Of all the lines below, return only those starting with the line holding "col_scale = jnp.concatenate(col_scale)" and going on through the line holding "ln1_g = 1.0", exactly as written.

§ §

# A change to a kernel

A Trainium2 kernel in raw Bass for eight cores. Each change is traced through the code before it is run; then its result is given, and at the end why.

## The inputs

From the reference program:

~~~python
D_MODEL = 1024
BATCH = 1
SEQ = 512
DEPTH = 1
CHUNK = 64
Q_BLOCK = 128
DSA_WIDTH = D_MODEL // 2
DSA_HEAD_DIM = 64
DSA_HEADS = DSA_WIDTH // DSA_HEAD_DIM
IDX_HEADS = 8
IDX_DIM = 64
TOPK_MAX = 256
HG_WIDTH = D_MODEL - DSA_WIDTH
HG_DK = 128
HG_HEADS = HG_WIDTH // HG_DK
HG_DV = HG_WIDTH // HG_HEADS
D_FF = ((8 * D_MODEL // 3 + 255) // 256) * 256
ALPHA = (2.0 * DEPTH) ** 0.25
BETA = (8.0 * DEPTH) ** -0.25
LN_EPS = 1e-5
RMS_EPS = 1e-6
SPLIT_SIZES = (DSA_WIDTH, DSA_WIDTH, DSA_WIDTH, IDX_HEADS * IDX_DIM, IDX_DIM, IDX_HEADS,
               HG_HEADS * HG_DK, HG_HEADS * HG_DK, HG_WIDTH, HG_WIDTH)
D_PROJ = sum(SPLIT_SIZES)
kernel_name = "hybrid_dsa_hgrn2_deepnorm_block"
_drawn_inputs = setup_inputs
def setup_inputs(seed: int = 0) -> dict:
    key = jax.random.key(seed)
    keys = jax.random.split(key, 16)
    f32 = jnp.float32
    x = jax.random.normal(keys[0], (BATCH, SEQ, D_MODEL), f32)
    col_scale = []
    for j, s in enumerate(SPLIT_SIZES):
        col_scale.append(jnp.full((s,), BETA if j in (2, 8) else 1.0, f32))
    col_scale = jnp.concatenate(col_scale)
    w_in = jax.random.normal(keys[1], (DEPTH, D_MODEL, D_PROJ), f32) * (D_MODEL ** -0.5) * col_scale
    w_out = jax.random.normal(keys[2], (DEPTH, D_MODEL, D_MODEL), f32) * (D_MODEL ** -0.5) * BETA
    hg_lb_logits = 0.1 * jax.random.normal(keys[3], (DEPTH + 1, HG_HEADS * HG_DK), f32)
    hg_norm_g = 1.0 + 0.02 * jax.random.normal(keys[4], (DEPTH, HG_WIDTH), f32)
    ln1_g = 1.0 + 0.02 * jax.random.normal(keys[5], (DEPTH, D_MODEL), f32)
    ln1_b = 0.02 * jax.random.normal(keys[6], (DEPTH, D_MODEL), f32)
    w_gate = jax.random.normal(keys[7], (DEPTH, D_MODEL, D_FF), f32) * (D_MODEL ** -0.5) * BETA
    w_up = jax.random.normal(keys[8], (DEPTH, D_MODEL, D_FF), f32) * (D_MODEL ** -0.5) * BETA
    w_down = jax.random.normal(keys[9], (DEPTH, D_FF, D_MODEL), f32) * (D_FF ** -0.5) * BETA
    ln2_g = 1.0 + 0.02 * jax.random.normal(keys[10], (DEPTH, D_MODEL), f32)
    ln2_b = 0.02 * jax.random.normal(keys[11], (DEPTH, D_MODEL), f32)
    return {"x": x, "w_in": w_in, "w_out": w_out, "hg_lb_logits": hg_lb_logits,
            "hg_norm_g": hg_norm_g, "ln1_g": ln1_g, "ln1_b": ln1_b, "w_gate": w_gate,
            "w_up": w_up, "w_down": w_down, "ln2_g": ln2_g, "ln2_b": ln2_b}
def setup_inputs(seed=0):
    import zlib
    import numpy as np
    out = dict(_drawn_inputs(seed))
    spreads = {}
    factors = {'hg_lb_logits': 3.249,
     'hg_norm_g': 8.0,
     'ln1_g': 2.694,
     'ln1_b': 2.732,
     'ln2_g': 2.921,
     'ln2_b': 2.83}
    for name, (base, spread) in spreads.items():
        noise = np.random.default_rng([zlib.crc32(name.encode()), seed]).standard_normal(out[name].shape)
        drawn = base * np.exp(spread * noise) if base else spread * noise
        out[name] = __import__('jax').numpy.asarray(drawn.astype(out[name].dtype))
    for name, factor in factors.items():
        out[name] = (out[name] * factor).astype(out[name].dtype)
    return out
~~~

§ §

→ **Solution to this exercise**
    col_scale = jnp.concatenate(col_scale)
    w_in = jax.random.normal(keys[1], (DEPTH, D_MODEL, D_PROJ), f32) * (D_MODEL ** -0.5) * col_scale
    w_out = jax.random.normal(keys[2], (DEPTH, D_MODEL, D_MODEL), f32) * (D_MODEL ** -0.5) * BETA
    hg_lb_logits = 0.1 * jax.random.normal(keys[3], (DEPTH + 1, HG_HEADS * HG_DK), f32)
    hg_norm_g = 1.0 + 0.02 * jax.random.normal(keys[4], (DEPTH, HG_WIDTH), f32)
    ln1_g = 1.0 + 0.02 * jax.random.normal(keys[5], (DEPTH, D_MODEL), f32)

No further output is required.